Task statement =
For each line in the data below that holds "longer", return a copy.
:: Supplied data
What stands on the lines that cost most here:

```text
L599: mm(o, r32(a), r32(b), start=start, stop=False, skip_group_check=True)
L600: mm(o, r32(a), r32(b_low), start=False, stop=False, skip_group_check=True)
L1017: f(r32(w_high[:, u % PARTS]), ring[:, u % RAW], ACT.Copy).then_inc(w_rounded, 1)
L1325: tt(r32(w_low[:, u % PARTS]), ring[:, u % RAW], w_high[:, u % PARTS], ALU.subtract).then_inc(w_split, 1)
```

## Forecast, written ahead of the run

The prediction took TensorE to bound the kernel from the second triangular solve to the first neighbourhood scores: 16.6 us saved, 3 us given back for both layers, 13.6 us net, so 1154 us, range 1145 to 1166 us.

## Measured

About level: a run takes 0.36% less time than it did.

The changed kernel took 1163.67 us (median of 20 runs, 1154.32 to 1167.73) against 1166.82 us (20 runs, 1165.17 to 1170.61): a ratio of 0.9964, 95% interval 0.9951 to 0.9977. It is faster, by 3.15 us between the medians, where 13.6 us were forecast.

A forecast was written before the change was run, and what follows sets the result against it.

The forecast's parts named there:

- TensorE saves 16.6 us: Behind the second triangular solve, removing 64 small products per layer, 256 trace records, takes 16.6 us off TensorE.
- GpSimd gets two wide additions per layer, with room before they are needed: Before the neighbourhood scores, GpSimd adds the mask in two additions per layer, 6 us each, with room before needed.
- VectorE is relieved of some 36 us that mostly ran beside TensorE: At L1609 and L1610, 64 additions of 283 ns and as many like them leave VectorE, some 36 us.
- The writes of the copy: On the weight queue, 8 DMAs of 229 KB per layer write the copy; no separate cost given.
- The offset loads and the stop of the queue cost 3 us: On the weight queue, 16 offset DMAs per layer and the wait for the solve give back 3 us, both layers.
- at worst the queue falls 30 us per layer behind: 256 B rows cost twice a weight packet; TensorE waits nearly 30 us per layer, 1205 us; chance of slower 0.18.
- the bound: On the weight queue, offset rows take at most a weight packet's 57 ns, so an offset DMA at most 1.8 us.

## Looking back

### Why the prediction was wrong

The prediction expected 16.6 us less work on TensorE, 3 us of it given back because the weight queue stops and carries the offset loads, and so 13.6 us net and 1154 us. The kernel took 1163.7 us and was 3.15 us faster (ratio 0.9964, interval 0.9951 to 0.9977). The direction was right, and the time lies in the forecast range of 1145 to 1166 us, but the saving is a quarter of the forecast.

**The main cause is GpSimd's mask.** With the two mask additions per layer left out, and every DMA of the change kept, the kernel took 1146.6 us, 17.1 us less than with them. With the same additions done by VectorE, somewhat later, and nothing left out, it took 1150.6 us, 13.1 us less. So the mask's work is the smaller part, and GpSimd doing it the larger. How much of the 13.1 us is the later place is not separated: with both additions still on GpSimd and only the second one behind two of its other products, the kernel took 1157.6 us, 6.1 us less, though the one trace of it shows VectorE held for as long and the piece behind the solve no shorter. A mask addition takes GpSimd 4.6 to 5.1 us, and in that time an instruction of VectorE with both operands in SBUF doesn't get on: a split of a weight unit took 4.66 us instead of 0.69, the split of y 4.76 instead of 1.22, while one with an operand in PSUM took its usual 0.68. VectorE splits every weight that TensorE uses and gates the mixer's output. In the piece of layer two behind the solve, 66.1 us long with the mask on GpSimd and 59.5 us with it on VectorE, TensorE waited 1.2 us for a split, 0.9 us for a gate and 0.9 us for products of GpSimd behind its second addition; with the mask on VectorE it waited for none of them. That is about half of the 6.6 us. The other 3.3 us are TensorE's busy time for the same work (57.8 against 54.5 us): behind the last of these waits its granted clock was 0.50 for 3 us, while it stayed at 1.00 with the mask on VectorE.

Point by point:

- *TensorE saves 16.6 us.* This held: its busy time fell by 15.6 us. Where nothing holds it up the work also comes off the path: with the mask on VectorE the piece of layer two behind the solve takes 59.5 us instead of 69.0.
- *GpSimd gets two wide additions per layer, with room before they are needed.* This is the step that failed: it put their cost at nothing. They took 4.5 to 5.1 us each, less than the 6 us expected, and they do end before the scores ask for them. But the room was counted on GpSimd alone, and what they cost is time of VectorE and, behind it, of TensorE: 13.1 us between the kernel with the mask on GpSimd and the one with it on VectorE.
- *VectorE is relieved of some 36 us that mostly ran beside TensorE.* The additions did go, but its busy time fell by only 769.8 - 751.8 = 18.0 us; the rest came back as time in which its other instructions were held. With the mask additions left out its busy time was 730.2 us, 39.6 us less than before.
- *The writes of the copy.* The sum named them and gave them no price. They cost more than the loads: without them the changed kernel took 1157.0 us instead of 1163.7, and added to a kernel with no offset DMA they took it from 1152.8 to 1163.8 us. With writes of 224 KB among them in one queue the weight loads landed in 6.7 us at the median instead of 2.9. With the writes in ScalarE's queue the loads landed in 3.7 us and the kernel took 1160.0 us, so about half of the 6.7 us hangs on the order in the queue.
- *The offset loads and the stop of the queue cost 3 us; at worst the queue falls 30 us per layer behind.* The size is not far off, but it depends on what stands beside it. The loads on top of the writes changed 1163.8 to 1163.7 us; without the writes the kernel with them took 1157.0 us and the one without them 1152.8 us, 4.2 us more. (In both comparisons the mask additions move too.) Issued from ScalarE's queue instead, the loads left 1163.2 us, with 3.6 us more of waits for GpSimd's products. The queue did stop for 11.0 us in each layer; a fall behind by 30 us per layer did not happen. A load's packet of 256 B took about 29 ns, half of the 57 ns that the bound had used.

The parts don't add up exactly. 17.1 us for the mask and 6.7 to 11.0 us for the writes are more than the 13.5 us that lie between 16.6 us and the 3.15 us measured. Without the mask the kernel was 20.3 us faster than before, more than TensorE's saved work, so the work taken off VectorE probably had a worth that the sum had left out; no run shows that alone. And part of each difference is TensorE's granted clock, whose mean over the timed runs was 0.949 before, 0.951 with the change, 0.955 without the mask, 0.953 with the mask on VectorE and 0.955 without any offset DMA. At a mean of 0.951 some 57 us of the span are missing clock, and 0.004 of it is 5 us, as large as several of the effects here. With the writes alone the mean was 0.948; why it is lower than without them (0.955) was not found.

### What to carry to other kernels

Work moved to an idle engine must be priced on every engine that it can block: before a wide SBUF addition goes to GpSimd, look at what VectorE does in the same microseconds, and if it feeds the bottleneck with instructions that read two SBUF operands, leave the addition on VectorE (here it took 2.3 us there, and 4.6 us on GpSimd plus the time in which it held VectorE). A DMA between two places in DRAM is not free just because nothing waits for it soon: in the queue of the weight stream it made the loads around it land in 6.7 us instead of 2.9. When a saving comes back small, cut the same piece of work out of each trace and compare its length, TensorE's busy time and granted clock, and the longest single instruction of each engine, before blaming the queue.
::::
:: Supplied data
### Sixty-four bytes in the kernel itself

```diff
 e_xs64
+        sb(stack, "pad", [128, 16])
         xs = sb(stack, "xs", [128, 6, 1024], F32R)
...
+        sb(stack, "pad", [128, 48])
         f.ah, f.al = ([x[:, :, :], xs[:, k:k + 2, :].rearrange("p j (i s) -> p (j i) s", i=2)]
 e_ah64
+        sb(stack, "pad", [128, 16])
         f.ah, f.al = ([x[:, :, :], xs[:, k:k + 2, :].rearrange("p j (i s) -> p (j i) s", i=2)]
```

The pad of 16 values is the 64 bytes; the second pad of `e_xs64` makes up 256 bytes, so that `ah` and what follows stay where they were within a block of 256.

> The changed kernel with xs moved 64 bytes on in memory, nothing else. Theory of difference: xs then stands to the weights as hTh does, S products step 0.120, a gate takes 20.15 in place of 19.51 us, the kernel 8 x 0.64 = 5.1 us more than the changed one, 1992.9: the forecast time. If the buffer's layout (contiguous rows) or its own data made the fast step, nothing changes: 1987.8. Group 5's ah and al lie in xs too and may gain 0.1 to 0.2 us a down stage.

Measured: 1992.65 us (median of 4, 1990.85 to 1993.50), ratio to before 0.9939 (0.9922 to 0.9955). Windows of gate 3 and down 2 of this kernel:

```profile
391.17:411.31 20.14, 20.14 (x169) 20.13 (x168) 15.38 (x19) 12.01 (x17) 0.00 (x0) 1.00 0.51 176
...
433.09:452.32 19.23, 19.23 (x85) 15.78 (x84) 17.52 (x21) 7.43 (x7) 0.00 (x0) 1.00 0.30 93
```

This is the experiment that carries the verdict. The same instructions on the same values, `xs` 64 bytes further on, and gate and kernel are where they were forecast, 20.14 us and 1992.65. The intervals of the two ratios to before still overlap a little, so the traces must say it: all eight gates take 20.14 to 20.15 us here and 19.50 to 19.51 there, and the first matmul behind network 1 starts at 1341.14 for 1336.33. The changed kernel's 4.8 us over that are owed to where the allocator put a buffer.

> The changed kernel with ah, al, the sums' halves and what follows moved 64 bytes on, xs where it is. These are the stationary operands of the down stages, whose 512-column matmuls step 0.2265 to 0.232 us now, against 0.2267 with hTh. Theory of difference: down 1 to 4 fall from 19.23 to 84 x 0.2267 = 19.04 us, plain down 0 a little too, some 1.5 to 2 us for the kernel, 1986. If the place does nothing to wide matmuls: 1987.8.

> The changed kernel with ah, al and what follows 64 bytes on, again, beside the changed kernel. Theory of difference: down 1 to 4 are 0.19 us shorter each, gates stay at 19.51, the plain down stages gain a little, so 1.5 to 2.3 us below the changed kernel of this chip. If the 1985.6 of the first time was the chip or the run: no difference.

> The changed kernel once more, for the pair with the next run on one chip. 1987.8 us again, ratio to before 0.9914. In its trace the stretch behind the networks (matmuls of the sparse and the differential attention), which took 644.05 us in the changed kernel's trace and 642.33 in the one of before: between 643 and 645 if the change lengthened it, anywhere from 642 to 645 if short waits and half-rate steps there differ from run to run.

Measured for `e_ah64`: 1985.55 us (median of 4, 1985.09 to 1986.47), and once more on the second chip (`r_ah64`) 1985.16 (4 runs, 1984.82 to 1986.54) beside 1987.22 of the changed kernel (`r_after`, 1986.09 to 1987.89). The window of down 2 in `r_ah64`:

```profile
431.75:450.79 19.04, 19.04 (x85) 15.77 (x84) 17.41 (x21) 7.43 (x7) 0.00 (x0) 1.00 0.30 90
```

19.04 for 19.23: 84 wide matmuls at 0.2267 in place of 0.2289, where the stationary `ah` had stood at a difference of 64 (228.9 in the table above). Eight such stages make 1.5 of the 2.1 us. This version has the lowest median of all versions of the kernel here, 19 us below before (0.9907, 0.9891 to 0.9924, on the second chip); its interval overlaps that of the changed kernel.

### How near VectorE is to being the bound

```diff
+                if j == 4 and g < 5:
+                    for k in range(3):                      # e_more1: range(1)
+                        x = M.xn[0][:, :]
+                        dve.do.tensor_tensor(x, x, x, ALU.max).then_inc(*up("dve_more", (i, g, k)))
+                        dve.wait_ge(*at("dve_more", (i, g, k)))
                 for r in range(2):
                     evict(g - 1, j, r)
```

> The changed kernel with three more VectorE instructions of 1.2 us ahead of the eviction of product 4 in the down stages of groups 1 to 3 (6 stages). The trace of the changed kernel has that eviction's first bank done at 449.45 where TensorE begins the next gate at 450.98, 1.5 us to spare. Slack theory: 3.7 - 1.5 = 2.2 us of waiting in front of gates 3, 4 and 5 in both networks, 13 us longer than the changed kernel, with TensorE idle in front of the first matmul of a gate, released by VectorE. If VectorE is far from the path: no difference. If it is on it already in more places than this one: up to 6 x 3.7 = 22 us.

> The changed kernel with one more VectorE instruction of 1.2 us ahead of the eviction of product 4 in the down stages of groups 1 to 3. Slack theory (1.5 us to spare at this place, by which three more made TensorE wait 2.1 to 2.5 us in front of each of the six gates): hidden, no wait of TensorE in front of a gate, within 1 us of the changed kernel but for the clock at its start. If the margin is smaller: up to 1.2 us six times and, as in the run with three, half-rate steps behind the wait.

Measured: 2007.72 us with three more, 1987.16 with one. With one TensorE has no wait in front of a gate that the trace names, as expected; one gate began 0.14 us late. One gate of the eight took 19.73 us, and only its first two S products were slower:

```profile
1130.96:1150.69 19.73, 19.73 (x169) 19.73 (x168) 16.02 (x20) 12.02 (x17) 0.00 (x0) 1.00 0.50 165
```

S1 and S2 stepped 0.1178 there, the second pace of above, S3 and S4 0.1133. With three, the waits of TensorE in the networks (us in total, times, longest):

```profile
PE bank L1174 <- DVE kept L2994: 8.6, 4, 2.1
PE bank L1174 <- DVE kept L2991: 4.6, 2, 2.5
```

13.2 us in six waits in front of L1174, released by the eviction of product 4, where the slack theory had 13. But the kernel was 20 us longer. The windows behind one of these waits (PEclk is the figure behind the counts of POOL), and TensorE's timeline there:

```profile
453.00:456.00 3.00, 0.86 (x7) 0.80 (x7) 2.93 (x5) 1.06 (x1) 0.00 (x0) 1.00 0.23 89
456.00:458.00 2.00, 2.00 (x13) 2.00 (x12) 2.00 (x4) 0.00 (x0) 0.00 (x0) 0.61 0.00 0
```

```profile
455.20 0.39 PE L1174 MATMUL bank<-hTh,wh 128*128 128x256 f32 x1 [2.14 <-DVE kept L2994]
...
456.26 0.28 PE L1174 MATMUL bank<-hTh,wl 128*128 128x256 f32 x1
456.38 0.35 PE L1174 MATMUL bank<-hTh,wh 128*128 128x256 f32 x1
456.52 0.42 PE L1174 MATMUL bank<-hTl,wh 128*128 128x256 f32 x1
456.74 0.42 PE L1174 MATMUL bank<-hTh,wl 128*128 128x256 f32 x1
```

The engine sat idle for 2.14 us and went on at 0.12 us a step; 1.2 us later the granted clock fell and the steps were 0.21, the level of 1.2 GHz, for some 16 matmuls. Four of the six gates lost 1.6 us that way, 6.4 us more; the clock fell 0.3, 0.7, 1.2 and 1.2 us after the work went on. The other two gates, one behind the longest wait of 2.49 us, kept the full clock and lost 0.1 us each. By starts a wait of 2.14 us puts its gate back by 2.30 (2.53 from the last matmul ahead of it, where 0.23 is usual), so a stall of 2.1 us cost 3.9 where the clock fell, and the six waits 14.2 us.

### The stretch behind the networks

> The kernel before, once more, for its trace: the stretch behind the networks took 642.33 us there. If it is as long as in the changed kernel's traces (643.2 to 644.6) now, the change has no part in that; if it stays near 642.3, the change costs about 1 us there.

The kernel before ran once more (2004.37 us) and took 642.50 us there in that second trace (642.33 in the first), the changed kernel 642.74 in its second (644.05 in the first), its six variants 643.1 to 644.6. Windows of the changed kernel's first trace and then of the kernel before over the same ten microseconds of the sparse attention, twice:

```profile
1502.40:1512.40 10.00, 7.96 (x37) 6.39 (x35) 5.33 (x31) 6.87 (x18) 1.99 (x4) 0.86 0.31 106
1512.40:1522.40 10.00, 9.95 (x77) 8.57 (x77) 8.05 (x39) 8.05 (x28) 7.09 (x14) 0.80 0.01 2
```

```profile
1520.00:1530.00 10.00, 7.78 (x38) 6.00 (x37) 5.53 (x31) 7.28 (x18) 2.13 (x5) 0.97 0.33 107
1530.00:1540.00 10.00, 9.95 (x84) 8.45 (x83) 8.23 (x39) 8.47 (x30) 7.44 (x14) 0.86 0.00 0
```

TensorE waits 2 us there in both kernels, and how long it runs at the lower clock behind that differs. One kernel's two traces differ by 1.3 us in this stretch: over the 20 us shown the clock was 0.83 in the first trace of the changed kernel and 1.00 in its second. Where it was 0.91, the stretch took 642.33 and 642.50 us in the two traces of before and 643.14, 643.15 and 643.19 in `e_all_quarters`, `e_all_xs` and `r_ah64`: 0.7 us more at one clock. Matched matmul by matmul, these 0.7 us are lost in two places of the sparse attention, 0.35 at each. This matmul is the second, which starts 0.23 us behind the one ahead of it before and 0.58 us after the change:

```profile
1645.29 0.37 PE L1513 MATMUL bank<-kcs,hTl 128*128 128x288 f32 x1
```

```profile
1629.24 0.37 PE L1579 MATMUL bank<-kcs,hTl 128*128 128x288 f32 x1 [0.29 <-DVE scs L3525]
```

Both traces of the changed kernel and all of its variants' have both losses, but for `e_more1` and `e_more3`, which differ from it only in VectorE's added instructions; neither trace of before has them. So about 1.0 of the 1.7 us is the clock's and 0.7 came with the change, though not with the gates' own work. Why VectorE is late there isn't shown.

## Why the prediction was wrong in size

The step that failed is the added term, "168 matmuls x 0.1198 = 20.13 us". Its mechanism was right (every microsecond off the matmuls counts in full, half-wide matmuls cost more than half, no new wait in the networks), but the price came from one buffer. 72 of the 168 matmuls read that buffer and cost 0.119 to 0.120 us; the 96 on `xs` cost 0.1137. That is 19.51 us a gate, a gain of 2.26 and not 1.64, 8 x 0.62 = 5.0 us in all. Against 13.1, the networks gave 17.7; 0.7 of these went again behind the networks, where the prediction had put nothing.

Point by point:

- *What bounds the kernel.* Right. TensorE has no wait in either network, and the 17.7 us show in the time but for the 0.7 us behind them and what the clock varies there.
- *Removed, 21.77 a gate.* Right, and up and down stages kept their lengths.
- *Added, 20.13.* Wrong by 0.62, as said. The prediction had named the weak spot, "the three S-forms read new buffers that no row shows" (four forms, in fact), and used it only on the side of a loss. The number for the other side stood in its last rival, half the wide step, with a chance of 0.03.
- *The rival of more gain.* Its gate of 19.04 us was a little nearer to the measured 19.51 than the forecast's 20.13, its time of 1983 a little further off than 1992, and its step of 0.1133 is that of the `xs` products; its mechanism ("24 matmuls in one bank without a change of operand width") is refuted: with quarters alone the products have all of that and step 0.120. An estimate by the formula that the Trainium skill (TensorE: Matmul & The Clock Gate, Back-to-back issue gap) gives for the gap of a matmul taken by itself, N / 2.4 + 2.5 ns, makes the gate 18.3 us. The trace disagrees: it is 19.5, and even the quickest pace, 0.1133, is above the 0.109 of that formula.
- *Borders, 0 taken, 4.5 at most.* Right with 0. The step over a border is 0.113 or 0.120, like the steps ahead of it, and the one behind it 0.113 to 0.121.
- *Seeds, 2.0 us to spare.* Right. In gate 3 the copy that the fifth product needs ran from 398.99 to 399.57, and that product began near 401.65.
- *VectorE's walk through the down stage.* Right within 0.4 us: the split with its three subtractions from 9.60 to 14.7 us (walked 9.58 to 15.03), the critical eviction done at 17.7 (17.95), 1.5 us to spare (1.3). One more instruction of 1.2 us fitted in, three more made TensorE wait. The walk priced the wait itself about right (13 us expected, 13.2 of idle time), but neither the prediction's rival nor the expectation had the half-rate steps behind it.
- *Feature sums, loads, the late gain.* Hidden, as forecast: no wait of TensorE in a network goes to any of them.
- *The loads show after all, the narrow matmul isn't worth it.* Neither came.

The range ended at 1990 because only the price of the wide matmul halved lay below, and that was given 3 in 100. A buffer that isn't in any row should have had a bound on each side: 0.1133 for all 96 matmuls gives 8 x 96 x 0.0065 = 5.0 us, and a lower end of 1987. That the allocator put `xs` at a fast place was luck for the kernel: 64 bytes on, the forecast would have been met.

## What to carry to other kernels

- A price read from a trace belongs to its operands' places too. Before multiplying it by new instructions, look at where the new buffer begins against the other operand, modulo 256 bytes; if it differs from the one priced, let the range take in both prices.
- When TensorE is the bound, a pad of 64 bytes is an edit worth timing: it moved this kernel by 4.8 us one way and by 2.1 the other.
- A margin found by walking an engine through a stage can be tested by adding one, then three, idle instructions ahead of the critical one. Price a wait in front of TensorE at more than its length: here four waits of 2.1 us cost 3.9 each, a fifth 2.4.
::::
:: Supplied data
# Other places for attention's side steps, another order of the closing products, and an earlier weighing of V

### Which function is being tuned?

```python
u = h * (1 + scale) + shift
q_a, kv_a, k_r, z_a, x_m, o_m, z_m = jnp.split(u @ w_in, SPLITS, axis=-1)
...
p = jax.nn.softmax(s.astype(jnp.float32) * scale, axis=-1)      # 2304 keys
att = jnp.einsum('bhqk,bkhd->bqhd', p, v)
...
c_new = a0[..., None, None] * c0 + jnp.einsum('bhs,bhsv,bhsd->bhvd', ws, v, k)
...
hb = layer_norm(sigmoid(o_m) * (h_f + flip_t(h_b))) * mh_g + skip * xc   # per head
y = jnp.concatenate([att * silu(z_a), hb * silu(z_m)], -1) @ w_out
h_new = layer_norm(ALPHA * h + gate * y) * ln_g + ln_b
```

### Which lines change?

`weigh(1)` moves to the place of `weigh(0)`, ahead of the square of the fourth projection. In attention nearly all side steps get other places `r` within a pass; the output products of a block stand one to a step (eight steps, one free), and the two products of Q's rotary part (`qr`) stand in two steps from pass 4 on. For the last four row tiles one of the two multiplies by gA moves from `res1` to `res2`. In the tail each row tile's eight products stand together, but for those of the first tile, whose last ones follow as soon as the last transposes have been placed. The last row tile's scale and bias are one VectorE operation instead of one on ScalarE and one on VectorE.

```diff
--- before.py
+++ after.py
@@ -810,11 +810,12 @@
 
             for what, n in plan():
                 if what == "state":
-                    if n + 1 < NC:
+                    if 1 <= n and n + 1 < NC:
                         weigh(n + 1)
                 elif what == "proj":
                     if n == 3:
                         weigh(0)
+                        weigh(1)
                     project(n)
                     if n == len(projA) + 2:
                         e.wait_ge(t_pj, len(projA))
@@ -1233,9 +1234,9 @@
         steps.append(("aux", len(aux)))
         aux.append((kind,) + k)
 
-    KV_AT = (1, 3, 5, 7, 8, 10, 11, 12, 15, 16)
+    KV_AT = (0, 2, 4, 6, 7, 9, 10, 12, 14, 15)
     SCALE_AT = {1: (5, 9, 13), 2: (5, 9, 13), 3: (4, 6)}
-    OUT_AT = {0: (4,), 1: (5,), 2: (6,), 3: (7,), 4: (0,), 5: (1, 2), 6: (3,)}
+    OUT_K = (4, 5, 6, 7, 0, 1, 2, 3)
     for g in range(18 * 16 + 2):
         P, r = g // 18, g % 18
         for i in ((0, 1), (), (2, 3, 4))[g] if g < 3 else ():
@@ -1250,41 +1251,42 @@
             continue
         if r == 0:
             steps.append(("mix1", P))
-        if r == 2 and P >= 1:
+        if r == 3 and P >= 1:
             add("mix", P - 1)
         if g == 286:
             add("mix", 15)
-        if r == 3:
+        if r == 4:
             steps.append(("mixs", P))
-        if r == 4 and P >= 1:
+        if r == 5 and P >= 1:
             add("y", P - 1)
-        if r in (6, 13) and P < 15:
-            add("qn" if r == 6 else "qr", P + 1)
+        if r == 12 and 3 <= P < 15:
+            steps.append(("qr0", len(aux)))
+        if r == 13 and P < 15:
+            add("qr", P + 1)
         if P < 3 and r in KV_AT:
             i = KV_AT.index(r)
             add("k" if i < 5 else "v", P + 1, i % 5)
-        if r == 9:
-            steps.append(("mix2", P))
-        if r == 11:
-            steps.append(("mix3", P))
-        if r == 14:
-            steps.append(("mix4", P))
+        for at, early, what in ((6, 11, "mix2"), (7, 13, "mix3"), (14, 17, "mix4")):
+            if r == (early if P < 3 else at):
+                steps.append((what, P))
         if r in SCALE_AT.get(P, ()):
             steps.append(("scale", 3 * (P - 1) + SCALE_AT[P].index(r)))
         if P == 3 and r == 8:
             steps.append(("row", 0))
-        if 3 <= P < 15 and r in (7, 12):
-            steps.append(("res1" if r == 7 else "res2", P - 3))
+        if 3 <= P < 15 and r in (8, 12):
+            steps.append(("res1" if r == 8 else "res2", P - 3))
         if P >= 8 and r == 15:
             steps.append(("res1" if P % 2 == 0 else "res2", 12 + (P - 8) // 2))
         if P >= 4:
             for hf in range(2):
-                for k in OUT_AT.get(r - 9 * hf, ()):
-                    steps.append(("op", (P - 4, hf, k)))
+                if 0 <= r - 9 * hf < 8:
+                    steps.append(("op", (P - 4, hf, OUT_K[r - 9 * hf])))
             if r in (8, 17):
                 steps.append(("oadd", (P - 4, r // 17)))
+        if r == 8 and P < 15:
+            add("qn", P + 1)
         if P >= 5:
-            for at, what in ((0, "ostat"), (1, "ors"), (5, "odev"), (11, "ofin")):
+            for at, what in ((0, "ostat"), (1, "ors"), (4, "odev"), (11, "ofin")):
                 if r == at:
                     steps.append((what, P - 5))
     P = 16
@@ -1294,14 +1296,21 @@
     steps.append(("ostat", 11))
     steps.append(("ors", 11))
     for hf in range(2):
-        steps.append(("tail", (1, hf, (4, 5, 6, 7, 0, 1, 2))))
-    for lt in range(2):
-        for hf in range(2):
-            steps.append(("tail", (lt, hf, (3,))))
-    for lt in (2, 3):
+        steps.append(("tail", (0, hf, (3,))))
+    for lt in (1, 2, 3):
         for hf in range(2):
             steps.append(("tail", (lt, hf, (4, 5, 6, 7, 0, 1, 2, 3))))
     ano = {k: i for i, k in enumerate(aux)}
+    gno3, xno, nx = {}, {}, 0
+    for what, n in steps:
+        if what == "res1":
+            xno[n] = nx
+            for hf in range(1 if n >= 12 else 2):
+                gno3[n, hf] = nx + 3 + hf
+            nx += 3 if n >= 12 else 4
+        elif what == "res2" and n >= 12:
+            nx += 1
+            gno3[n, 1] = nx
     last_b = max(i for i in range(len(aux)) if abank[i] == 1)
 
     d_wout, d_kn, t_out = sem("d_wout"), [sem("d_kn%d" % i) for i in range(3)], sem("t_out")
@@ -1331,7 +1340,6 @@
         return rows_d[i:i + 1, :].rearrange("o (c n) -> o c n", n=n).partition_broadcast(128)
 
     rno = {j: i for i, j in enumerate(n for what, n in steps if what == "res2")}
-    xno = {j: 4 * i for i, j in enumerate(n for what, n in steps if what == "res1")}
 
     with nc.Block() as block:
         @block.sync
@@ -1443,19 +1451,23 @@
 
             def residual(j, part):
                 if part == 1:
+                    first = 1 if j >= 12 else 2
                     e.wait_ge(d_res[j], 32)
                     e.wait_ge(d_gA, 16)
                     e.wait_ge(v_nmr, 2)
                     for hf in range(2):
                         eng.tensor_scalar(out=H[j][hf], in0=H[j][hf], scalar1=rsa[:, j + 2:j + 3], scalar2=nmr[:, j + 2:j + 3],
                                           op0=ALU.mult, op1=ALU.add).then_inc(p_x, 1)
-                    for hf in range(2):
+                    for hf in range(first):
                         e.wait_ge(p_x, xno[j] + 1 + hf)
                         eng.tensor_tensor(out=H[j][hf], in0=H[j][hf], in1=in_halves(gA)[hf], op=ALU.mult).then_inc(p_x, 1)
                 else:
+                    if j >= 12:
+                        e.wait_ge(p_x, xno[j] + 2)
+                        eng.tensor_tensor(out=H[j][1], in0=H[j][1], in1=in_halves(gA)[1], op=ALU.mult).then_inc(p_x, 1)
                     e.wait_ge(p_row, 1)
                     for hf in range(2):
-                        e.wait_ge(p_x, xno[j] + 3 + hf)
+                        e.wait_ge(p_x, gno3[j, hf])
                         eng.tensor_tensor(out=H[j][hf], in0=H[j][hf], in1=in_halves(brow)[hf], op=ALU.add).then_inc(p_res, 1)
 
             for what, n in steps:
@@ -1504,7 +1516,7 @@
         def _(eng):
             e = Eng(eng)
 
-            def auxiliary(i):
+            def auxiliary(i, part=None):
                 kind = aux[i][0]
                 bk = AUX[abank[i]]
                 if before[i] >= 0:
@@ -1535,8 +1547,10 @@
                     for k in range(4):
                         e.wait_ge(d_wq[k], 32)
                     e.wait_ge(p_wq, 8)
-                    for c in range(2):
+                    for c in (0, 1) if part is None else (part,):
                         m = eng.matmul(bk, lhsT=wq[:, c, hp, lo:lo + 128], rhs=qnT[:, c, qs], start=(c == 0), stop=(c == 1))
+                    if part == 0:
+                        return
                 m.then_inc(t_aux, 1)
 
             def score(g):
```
::::
Task answer =
> The changed kernel with three more VectorE instructions of 1.2 us ahead of the eviction of product 4 in the down stages of groups 1 to 3 (6 stages). The trace of the changed kernel has that eviction's first bank done at 449.45 where TensorE begins the next gate at 450.98, 1.5 us to spare. Slack theory: 3.7 - 1.5 = 2.2 us of waiting in front of gates 3, 4 and 5 in both networks, 13 us longer than the changed kernel, with TensorE idle in front of the first matmul of a gate, released by VectorE. If VectorE is far from the path: no difference. If it is on it already in more places than this one: up to 6 x 3.7 = 22 us.
13.2 us in six waits in front of L1174, released by the eviction of product 4, where the slack theory had 13. But the kernel was 20 us longer. The windows behind one of these waits (PEclk is the figure behind the counts of POOL), and TensorE's timeline there:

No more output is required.